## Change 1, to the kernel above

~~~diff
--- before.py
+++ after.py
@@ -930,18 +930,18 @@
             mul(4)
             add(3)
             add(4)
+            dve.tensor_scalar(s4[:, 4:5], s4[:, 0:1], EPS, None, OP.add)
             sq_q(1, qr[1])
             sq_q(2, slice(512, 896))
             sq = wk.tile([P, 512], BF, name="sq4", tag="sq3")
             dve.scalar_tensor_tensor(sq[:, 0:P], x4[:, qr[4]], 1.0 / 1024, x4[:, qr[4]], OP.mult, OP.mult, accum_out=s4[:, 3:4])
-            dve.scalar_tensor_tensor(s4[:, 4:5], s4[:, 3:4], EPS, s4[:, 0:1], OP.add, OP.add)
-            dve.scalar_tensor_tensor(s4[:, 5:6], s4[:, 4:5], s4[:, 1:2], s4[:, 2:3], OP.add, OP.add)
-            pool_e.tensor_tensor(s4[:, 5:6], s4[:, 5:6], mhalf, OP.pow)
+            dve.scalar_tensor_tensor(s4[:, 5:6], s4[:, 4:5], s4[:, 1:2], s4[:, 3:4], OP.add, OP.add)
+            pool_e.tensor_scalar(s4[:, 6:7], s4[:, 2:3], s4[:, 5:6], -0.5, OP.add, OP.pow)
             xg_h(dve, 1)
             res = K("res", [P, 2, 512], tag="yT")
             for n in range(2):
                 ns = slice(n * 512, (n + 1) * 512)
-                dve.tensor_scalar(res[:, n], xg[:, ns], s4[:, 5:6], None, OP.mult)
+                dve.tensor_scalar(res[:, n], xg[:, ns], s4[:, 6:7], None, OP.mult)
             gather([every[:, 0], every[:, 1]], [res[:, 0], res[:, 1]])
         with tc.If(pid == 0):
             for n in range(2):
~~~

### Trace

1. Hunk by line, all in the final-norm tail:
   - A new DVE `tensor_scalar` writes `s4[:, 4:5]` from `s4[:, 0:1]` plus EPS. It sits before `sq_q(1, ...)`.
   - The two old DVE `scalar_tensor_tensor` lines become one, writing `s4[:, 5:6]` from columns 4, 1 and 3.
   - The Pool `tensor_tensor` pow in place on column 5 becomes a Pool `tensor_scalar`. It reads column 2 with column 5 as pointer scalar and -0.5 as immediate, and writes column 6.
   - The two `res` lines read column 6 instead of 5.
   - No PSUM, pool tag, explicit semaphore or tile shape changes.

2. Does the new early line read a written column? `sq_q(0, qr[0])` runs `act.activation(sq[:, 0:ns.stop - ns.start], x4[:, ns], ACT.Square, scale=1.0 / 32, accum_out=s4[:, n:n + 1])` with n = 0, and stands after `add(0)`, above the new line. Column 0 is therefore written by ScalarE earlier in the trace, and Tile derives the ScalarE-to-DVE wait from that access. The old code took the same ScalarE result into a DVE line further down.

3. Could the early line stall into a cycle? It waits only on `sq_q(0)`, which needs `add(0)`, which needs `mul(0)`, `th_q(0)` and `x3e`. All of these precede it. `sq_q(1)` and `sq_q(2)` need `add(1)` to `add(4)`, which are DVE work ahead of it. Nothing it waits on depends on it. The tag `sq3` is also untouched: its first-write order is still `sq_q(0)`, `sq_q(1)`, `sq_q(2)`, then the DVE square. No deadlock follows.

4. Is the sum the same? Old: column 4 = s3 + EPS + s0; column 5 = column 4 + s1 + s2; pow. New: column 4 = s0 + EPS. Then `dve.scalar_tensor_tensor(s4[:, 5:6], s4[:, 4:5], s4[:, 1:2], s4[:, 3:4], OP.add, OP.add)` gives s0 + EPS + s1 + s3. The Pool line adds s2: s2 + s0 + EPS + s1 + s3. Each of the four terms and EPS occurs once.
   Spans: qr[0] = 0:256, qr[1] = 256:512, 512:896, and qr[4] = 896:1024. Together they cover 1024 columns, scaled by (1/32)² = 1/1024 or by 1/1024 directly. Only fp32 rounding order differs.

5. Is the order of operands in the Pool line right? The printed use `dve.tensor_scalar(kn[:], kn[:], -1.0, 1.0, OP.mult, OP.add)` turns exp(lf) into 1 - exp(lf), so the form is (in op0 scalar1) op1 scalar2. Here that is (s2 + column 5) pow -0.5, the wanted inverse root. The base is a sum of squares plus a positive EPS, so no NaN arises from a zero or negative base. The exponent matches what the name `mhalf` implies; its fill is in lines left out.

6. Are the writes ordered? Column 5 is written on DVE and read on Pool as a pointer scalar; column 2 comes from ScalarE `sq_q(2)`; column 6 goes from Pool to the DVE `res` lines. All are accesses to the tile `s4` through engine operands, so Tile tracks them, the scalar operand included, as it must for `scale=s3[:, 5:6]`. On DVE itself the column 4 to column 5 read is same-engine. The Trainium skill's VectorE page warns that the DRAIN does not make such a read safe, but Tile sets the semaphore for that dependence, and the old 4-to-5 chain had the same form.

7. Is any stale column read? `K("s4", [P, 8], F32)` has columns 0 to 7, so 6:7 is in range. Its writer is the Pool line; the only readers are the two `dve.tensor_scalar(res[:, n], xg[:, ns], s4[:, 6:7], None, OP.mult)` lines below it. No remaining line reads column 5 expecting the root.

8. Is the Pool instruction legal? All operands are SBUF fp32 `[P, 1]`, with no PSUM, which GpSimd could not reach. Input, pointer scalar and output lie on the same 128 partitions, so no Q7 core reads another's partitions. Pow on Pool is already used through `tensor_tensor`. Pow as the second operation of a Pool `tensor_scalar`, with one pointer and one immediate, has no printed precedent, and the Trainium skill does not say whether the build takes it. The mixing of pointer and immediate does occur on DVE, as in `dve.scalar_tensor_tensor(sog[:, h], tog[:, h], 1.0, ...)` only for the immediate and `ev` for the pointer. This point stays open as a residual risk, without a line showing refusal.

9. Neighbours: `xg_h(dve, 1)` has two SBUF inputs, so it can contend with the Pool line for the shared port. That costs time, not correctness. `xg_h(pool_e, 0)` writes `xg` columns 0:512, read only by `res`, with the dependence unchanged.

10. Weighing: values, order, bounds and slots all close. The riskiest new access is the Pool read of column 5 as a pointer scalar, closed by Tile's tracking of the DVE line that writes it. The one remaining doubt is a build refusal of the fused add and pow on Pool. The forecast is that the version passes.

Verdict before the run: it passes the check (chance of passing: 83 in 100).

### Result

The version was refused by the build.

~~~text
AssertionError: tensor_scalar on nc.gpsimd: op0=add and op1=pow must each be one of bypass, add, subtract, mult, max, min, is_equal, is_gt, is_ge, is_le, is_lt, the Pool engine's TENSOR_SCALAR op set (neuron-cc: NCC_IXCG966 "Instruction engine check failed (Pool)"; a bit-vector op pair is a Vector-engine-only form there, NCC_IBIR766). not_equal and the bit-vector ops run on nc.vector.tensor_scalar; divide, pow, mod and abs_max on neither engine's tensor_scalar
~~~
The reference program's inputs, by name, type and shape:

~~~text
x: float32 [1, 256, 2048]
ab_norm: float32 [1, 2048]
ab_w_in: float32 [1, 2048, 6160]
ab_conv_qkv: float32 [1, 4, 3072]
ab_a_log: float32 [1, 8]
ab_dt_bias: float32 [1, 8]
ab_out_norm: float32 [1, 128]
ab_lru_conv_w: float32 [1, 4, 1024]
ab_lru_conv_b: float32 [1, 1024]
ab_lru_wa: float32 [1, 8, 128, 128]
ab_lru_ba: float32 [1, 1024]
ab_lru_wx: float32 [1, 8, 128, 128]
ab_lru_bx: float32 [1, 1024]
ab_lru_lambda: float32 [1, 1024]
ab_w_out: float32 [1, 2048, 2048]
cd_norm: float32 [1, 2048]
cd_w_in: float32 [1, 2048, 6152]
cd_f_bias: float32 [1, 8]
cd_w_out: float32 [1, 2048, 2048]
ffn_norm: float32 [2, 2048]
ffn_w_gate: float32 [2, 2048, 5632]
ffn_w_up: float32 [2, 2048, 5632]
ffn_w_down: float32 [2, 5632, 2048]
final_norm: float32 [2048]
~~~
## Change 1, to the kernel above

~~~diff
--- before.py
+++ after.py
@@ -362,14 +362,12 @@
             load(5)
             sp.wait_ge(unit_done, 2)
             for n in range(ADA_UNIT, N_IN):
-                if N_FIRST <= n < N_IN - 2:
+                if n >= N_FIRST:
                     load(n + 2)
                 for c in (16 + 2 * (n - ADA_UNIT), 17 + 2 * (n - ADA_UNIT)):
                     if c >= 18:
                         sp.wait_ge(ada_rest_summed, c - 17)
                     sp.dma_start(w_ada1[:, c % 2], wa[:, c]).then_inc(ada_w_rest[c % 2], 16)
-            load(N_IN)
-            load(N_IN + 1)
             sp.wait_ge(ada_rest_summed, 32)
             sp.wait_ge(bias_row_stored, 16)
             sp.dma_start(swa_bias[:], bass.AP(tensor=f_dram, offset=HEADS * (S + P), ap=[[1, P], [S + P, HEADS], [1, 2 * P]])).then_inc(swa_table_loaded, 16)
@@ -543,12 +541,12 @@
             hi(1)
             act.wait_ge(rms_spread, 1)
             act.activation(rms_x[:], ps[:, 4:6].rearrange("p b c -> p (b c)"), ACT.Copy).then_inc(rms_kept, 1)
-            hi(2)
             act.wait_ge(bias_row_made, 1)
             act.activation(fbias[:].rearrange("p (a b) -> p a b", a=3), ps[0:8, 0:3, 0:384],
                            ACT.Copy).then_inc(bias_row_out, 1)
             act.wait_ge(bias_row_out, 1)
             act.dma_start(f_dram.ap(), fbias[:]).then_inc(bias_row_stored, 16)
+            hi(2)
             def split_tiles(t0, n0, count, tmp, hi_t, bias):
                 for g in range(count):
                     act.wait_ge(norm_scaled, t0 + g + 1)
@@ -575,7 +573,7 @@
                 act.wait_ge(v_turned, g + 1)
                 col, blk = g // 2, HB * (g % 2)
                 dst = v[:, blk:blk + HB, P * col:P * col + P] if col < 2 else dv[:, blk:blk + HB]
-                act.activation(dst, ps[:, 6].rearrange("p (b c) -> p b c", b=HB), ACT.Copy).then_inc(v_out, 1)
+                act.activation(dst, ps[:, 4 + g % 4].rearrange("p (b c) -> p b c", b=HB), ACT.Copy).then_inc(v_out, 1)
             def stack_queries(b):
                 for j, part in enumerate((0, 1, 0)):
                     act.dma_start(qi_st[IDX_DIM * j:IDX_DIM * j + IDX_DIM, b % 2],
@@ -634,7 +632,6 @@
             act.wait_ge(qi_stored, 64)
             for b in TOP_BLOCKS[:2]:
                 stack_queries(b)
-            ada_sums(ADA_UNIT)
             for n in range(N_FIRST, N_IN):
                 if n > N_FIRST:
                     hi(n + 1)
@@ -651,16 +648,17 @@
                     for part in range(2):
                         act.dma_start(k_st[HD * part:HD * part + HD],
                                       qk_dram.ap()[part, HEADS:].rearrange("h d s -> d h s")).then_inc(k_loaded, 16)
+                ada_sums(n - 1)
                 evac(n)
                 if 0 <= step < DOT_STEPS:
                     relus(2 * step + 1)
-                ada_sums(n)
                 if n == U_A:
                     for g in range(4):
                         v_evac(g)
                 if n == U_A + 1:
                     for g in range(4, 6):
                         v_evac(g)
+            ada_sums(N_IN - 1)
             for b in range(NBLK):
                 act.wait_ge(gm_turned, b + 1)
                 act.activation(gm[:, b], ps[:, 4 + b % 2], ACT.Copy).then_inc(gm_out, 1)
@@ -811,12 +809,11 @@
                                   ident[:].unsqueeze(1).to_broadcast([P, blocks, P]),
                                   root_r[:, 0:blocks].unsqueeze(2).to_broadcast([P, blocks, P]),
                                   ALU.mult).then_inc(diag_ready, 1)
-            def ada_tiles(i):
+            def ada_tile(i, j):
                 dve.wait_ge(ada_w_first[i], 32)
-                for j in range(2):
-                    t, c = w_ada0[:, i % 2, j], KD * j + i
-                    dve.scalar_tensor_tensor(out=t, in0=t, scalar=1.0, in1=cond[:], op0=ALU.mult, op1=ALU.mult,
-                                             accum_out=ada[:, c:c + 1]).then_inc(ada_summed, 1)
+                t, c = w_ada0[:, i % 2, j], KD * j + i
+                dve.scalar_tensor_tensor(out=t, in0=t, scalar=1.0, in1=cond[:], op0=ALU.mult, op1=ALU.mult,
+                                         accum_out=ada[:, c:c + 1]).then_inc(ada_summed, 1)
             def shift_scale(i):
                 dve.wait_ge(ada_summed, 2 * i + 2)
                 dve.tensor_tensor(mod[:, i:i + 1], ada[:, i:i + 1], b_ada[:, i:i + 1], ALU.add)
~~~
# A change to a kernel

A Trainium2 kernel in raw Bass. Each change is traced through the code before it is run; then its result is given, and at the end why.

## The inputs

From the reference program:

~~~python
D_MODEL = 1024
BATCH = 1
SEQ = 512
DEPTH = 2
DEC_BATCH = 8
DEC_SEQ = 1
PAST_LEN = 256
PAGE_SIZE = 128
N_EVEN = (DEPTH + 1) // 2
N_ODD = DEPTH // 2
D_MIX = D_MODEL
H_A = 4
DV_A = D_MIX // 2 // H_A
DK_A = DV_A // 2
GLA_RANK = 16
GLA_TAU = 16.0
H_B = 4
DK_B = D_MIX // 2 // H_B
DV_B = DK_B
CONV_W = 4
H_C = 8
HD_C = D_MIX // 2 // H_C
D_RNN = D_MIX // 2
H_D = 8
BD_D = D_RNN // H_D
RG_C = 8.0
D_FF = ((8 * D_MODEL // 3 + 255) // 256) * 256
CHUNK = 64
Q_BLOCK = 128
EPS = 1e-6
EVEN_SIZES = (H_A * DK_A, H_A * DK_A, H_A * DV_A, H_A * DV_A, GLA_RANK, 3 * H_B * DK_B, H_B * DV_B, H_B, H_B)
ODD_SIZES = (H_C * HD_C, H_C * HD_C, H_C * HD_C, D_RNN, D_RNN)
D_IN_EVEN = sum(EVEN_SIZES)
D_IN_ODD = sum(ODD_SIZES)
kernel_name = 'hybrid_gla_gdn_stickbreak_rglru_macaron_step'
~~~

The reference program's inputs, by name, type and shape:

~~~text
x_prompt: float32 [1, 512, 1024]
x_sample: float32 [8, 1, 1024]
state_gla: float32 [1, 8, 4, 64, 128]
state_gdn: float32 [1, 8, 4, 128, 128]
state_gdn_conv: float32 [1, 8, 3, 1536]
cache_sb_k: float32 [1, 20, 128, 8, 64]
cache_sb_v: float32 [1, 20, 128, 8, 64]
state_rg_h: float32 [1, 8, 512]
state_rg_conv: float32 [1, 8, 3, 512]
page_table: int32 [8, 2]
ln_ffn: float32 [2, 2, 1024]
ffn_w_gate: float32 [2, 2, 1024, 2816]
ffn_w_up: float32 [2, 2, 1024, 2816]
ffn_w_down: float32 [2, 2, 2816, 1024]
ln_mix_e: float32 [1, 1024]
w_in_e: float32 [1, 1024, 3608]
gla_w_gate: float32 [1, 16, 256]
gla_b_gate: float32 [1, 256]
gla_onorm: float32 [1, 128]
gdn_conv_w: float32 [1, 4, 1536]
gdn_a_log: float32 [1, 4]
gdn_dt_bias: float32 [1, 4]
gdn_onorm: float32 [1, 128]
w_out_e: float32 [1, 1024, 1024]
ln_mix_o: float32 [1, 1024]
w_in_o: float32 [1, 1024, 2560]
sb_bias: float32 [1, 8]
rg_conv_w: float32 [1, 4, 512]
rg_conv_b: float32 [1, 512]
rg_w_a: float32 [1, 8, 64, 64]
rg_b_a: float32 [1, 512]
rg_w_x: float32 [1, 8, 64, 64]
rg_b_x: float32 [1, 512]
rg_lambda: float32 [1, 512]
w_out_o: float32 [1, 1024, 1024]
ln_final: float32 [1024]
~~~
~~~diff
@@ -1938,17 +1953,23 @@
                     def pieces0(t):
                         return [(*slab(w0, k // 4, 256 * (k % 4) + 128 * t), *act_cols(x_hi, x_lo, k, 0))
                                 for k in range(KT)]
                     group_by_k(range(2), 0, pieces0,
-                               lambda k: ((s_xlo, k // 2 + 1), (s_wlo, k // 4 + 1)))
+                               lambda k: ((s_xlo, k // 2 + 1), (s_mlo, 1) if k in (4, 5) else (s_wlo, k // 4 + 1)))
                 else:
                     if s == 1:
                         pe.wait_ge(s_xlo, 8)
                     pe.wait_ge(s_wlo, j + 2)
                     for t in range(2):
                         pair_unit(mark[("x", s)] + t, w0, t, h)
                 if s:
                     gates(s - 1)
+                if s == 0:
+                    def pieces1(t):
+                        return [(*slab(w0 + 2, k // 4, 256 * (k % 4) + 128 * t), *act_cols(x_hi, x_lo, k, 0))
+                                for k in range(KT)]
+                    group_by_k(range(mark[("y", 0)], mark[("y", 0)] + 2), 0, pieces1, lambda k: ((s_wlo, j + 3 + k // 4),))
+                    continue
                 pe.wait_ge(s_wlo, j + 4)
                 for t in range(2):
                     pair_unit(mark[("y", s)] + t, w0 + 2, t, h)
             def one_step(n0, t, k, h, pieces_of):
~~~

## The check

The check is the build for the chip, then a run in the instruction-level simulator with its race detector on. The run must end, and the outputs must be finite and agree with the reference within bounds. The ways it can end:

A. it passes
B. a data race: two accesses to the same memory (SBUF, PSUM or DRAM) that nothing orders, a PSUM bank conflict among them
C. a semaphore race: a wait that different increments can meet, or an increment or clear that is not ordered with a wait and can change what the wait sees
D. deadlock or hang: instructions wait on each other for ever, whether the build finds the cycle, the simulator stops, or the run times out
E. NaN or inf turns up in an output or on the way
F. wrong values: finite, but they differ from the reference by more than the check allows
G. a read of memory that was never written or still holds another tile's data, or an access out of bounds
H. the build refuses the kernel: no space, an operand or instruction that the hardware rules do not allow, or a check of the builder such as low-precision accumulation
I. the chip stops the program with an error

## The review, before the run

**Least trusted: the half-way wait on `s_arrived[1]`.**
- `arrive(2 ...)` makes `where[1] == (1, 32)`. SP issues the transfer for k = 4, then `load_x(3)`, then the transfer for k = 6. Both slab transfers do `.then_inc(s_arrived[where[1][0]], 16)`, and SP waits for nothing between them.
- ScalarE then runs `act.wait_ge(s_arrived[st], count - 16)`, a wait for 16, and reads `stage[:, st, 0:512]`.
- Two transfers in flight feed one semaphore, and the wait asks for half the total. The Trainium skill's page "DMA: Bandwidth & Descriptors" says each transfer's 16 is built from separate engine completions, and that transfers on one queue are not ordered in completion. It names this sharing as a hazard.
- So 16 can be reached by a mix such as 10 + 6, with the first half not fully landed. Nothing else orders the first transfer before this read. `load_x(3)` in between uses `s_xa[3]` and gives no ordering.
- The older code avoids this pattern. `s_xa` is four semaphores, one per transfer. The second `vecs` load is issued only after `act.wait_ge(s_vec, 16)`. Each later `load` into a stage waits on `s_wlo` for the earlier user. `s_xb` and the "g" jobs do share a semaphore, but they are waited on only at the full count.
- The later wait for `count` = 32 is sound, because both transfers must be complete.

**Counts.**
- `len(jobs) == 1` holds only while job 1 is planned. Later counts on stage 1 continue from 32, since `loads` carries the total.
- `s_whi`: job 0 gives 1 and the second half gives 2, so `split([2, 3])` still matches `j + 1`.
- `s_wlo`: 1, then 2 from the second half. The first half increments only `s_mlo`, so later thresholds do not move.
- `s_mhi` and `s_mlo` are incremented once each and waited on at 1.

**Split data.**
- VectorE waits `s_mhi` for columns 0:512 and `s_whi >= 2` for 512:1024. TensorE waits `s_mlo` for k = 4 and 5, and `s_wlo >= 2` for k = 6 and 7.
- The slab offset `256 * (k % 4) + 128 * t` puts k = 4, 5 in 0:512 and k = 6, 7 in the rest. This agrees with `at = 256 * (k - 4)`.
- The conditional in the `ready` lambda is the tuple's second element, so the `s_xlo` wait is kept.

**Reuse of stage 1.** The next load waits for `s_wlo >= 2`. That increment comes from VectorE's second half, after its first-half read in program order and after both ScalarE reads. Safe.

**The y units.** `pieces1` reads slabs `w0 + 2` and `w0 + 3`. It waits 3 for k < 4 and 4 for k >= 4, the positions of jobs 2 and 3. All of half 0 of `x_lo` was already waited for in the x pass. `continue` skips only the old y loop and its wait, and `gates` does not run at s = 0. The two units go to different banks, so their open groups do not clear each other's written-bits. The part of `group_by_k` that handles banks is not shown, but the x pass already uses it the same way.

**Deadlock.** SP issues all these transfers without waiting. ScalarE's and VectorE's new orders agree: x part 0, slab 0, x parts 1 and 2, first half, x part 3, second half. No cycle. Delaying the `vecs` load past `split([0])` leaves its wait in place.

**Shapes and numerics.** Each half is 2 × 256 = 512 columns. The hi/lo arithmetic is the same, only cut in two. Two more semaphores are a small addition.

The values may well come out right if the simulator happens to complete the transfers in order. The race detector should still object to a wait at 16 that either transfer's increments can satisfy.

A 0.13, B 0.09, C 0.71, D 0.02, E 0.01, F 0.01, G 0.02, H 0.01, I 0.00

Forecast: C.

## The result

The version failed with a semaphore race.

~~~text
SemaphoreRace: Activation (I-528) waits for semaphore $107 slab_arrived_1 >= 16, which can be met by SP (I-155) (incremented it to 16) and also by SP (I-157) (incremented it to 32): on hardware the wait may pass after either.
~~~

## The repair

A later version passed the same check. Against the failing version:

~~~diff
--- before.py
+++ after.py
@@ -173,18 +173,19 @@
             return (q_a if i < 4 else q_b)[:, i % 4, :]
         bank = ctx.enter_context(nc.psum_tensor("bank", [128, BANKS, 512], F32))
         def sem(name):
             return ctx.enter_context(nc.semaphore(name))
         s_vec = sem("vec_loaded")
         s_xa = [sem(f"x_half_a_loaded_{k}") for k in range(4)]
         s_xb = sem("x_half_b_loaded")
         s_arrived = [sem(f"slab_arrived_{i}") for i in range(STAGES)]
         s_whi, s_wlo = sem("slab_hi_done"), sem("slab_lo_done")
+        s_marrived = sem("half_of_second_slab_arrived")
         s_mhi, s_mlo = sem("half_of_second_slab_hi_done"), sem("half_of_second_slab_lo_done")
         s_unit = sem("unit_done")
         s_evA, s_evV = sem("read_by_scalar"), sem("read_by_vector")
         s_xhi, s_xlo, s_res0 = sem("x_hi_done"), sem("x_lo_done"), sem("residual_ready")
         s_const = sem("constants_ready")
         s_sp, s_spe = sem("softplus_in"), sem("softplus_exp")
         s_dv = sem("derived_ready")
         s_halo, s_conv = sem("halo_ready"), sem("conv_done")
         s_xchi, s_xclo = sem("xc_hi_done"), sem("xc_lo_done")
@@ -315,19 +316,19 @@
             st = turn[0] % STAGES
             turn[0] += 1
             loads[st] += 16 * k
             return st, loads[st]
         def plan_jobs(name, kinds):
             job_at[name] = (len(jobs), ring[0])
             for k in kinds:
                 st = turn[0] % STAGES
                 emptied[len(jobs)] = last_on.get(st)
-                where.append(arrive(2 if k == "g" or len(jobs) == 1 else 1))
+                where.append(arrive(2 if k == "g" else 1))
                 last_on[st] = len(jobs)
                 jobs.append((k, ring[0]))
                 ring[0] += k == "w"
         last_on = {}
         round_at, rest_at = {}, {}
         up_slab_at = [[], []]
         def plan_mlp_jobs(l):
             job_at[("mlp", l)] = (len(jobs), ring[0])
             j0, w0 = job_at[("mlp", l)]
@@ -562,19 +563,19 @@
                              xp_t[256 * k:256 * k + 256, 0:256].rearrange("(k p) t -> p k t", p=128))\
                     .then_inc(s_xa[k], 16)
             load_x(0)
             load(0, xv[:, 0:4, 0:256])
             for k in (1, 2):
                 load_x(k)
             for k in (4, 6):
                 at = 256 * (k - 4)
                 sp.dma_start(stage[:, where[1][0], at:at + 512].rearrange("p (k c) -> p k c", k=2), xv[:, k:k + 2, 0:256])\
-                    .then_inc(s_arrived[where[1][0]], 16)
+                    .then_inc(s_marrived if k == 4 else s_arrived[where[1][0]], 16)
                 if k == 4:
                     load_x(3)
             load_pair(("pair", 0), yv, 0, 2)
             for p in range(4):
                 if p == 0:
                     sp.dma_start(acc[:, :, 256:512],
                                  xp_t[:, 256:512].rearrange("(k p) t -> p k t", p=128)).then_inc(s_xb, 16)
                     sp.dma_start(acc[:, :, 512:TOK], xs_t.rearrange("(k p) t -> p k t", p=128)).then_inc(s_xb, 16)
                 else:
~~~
_____
Check each line above for the string "stops" and copy those that have it.

D. deadlock or hang: instructions wait on each other for ever, whether the build finds the cycle, the simulator stops, or the run times out
I. the chip stops the program with an error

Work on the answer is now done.